__Exercise details__.
Work out how many lines of the data below hold the string "chip". Answer with that number alone.

__Available records__.
:::::

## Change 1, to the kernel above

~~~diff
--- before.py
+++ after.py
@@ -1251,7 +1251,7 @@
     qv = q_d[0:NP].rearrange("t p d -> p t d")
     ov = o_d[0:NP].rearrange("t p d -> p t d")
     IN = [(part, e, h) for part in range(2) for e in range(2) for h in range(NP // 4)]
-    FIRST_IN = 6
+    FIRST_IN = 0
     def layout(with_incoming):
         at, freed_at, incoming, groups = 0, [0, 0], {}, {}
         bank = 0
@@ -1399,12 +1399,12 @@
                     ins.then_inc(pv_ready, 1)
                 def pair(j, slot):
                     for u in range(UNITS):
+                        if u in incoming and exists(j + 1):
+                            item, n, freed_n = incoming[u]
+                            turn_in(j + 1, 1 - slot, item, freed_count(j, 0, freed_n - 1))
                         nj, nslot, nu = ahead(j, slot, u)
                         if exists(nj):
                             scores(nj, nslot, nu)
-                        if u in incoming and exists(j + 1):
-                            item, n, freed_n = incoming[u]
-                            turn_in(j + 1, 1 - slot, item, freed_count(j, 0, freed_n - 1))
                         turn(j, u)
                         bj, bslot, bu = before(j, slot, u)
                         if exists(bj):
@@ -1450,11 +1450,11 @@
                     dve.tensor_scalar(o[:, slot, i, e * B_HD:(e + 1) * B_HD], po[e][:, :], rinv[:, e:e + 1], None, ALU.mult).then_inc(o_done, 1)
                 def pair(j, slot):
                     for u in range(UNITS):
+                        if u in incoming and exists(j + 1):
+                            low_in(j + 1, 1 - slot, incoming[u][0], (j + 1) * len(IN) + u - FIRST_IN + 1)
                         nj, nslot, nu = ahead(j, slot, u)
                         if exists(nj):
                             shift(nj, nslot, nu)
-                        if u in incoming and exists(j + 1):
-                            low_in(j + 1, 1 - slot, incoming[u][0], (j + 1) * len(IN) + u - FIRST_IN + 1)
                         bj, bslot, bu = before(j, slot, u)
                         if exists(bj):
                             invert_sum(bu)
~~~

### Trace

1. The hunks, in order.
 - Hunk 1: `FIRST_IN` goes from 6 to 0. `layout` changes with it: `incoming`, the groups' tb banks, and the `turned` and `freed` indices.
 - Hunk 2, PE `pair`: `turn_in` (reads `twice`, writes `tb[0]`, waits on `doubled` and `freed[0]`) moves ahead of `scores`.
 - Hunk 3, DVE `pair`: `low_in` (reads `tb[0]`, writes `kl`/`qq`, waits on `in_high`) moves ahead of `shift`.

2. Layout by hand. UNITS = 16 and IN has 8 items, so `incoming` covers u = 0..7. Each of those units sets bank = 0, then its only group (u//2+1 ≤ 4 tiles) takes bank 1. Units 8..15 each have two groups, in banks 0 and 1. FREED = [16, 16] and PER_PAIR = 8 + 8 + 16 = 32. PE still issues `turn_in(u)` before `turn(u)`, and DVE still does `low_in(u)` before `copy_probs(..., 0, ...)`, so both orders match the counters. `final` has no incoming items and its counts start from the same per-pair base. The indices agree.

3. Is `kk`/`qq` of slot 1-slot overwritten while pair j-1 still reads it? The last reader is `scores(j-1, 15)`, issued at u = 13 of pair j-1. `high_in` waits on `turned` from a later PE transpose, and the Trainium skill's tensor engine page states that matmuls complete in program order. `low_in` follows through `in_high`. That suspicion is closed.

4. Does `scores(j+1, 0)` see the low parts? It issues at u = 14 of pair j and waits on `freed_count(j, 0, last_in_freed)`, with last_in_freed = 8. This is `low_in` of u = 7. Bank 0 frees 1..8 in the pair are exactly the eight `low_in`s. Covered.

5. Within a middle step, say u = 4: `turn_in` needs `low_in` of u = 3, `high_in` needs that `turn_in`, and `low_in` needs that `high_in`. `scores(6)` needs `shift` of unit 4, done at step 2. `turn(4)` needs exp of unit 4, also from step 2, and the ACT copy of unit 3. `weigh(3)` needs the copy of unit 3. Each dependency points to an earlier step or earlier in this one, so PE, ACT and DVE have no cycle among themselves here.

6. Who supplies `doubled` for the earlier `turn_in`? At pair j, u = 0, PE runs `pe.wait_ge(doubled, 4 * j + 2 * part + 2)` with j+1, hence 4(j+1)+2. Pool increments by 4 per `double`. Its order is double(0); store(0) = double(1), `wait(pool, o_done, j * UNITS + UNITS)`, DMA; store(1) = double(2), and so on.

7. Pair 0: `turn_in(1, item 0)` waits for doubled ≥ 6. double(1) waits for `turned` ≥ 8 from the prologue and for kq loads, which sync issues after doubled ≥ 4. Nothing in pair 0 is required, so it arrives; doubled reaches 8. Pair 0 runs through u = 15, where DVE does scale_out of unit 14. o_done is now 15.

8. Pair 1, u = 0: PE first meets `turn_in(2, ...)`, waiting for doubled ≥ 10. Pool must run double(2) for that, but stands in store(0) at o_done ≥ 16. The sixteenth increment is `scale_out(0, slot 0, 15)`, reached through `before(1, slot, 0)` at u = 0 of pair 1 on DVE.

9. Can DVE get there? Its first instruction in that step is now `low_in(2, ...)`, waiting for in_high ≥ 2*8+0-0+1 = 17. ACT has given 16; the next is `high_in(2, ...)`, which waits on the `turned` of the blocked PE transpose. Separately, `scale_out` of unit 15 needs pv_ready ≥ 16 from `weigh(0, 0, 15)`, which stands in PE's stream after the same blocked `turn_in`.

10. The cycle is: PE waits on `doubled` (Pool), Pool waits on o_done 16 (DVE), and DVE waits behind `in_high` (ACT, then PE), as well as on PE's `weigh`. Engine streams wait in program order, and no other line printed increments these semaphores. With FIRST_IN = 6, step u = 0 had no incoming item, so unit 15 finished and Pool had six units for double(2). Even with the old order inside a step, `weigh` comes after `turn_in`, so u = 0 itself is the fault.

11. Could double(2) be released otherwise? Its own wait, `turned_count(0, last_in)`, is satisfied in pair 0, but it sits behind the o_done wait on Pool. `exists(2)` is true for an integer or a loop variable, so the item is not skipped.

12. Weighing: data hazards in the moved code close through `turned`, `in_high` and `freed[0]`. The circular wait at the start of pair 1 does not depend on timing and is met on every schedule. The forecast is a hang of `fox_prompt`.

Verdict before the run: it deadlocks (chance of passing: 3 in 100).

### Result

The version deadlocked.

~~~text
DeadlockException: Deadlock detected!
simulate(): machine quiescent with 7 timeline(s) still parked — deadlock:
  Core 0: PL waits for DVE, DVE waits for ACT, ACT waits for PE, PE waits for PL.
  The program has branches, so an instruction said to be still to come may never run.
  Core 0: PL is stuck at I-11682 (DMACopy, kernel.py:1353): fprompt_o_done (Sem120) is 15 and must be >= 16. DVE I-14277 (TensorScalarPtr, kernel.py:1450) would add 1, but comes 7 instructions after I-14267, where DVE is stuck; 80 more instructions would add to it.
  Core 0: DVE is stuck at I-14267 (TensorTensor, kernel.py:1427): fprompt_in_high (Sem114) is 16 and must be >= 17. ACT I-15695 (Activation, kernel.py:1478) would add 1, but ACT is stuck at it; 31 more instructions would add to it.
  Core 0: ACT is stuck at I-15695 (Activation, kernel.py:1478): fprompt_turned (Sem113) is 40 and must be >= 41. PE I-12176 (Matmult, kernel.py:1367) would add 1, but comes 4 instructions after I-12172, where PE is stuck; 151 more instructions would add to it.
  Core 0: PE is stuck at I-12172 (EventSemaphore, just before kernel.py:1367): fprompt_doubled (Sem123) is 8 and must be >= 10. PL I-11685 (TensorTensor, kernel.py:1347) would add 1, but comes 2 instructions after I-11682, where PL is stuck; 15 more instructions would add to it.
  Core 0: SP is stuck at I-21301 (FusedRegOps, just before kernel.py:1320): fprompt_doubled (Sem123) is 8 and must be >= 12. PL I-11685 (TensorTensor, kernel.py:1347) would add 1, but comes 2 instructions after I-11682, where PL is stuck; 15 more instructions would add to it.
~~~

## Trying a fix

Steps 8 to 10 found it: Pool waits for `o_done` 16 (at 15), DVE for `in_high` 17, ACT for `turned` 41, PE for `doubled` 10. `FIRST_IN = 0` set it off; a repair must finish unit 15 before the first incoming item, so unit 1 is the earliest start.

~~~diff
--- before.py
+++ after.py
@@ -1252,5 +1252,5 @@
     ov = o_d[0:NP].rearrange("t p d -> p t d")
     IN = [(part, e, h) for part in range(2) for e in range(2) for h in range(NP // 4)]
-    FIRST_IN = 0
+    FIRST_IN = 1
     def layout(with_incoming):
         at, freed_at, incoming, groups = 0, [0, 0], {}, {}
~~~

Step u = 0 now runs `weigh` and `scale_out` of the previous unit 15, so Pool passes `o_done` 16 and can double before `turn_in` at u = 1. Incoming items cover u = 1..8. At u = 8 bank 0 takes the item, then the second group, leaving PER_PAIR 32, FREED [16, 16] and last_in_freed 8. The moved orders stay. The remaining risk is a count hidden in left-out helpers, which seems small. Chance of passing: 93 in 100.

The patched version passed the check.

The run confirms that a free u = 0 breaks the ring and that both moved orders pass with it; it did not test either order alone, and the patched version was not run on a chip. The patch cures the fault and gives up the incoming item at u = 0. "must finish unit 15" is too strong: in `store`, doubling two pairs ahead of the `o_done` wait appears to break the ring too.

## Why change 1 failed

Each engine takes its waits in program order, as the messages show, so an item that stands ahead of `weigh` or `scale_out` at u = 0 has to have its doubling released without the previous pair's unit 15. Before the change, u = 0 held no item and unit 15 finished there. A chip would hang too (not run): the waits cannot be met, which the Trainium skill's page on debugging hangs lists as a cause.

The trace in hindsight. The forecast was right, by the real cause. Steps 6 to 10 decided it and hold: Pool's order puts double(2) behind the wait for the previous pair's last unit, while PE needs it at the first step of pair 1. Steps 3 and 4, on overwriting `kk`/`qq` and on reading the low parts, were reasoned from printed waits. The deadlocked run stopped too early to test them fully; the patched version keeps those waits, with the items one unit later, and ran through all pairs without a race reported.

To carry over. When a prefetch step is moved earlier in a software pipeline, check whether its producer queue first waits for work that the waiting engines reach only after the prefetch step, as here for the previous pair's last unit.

:::::

__Completed exercise__.
2